=== INSTRUCTIONS FOR THE TASK ===
Using the records below, transcribe word for word the stretch from the line that contains "proj_c = hc @ w_in_l" through the line that contains "proj = h @ w_in_l", both end lines included, and nothing else.

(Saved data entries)
··········

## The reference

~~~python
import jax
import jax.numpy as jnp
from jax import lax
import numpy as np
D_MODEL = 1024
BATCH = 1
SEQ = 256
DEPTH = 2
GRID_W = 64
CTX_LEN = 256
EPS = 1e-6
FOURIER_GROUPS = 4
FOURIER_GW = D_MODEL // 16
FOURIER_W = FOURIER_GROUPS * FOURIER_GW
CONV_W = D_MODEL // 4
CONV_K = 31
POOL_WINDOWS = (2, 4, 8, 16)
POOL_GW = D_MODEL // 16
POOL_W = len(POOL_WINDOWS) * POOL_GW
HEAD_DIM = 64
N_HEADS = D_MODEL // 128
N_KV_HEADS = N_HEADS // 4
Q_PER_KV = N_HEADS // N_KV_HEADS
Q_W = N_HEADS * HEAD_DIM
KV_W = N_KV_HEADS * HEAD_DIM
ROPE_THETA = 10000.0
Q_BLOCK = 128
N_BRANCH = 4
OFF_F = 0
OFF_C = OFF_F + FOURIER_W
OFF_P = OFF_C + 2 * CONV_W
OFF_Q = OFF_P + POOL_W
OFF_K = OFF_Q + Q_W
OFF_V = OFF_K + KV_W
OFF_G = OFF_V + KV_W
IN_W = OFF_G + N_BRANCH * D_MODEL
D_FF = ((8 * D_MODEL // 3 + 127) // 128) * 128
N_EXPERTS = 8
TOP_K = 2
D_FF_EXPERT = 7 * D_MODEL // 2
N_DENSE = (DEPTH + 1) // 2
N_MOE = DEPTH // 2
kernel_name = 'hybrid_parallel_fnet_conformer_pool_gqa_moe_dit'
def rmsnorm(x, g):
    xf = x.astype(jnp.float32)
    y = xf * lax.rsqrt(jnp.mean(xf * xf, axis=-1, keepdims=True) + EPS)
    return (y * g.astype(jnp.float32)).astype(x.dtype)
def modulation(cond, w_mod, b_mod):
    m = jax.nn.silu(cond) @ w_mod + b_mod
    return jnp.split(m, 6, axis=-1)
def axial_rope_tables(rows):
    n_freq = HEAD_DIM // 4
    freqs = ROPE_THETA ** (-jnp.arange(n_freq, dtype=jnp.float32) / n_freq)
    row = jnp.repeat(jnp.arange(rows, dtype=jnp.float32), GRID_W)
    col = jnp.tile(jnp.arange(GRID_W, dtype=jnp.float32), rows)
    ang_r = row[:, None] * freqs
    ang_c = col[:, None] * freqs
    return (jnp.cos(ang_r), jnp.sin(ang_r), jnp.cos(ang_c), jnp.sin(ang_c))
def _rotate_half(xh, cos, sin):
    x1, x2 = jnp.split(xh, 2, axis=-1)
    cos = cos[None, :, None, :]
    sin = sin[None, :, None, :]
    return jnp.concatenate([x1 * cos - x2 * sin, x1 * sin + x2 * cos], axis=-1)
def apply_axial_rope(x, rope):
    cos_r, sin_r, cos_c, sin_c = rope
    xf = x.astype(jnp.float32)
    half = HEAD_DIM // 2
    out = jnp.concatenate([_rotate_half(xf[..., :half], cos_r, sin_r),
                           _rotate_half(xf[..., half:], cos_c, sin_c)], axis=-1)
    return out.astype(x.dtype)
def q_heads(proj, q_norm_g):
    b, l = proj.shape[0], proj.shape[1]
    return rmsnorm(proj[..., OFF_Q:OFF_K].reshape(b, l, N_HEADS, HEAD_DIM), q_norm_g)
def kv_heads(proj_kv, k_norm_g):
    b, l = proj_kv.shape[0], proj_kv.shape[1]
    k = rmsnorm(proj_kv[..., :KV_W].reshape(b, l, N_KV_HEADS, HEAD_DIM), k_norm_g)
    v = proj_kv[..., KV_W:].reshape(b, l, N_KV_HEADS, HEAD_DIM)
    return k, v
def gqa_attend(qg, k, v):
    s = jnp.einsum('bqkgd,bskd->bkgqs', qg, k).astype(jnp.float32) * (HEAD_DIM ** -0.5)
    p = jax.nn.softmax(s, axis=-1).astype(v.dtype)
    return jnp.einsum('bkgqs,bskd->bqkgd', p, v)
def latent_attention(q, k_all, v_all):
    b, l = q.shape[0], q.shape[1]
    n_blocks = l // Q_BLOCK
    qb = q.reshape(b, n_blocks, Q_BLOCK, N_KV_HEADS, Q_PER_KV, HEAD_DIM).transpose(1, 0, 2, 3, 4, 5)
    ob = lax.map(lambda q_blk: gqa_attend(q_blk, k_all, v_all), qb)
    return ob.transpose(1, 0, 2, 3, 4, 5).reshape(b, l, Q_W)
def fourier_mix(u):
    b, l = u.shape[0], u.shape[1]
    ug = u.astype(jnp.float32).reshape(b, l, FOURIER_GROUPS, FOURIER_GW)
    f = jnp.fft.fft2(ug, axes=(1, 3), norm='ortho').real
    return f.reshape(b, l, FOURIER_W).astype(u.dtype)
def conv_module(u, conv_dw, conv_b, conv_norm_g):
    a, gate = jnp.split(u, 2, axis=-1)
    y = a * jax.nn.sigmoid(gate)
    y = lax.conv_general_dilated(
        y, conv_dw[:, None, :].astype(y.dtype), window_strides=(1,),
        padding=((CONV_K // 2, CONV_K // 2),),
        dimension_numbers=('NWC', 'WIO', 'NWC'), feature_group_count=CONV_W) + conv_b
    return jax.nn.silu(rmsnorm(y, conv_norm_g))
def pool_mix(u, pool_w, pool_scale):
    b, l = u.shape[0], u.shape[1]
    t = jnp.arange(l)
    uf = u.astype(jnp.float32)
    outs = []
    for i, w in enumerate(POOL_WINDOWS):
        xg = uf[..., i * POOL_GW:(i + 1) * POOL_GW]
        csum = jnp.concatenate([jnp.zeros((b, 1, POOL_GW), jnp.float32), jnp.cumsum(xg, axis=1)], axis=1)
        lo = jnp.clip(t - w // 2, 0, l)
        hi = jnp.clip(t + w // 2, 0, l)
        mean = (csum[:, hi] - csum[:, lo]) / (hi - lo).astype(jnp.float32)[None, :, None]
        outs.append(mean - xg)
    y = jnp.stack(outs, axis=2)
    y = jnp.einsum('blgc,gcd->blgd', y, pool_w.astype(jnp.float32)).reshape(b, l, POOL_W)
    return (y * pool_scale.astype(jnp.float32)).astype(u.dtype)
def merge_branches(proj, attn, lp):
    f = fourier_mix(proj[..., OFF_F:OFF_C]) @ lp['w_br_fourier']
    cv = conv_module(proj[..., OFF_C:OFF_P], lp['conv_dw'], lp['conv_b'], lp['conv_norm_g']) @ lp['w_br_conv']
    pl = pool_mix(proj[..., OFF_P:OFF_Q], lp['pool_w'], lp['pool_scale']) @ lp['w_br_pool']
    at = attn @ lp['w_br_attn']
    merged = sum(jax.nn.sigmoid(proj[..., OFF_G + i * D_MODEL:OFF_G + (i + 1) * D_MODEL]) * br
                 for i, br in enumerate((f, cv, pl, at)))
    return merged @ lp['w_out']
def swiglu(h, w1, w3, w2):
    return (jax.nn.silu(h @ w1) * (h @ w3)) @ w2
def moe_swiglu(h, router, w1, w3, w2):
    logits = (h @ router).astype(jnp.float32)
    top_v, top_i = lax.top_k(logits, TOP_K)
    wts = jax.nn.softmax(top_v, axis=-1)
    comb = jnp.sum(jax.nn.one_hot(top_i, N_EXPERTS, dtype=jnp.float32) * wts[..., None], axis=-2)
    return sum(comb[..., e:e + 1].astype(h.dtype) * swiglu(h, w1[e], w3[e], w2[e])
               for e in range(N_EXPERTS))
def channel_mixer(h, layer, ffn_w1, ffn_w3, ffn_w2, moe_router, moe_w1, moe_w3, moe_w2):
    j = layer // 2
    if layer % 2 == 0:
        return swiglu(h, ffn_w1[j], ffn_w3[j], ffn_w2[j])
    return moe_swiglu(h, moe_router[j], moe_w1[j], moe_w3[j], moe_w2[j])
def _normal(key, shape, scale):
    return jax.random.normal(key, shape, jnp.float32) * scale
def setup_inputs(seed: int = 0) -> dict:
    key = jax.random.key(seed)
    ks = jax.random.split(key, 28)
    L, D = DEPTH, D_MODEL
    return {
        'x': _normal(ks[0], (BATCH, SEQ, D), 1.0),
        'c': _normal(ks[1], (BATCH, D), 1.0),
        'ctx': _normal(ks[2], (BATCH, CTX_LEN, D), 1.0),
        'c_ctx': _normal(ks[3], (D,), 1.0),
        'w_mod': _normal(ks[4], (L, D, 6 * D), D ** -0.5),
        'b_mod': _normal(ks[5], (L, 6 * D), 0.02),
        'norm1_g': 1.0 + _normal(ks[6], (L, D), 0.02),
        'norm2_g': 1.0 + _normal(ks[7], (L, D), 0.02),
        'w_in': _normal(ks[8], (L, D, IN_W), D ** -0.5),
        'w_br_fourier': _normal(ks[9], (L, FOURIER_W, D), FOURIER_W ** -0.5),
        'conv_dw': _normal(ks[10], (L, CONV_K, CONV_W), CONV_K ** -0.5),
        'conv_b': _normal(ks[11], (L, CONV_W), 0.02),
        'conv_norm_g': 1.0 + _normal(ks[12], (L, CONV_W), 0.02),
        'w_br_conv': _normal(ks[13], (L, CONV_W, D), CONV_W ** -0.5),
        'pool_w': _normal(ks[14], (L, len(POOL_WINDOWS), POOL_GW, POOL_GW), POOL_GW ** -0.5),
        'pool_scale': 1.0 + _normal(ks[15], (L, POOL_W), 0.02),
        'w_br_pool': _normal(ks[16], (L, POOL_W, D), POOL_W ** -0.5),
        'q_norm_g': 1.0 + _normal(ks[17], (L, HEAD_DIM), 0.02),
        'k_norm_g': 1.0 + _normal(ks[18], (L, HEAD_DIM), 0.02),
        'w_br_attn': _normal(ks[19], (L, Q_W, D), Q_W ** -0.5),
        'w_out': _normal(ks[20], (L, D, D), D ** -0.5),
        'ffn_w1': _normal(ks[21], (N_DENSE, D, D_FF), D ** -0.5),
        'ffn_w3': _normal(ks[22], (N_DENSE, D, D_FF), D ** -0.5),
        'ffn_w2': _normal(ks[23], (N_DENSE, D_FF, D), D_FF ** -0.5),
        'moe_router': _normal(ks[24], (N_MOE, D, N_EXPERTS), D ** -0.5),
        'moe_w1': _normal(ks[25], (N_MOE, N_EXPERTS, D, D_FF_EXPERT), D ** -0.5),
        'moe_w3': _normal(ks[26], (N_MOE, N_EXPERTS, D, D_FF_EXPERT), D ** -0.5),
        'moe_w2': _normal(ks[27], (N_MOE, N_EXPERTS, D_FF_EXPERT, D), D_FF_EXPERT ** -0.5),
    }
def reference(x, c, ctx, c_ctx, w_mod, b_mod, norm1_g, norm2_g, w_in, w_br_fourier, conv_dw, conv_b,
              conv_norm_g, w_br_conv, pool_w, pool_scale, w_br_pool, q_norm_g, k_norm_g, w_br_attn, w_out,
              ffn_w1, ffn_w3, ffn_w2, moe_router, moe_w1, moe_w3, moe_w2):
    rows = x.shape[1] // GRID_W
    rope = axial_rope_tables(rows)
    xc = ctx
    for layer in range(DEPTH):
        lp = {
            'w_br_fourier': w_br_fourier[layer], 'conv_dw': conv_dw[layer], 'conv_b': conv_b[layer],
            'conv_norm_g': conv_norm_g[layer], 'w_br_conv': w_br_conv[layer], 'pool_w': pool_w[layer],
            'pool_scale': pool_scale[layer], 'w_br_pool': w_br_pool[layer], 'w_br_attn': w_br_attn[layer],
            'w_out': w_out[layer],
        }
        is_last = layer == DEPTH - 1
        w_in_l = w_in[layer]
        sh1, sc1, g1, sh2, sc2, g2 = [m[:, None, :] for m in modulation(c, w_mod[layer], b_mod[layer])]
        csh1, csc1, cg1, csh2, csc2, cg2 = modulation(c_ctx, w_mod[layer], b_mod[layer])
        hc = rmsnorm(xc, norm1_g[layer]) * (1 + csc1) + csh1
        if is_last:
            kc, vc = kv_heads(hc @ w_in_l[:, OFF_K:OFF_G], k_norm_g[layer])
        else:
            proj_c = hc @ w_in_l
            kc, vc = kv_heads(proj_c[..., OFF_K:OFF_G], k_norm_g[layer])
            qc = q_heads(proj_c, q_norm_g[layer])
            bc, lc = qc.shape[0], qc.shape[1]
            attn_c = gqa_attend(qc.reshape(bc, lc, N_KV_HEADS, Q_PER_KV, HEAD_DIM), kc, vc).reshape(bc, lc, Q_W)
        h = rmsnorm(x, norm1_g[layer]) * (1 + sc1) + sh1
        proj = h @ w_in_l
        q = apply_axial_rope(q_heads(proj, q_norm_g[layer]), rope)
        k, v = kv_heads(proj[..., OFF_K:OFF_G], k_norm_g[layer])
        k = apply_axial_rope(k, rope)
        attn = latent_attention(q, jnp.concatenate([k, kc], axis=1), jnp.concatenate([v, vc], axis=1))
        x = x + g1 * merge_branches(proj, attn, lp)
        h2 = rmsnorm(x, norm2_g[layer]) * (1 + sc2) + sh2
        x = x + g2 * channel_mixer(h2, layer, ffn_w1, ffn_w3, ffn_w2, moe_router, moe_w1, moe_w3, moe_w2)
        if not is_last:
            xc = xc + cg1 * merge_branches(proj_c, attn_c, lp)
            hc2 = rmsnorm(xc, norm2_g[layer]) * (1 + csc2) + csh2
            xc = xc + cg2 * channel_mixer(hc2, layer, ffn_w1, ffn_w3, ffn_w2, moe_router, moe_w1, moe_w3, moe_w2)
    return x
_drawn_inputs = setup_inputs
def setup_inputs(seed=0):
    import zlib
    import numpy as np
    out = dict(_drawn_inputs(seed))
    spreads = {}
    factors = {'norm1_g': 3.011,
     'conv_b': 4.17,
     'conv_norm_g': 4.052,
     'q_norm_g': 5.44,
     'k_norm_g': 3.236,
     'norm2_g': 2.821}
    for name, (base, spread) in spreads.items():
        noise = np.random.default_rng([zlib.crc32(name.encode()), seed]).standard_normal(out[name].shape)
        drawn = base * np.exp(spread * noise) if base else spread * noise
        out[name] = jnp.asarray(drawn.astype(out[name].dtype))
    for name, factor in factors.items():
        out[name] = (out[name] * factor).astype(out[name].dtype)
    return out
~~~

··········

=== TASK OUTPUT ===
            proj_c = hc @ w_in_l
            kc, vc = kv_heads(proj_c[..., OFF_K:OFF_G], k_norm_g[layer])
            qc = q_heads(proj_c, q_norm_g[layer])
            bc, lc = qc.shape[0], qc.shape[1]
            attn_c = gqa_attend(qc.reshape(bc, lc, N_KV_HEADS, Q_PER_KV, HEAD_DIM), kc, vc).reshape(bc, lc, Q_W)
        h = rmsnorm(x, norm1_g[layer]) * (1 + sc1) + sh1
        proj = h @ w_in_l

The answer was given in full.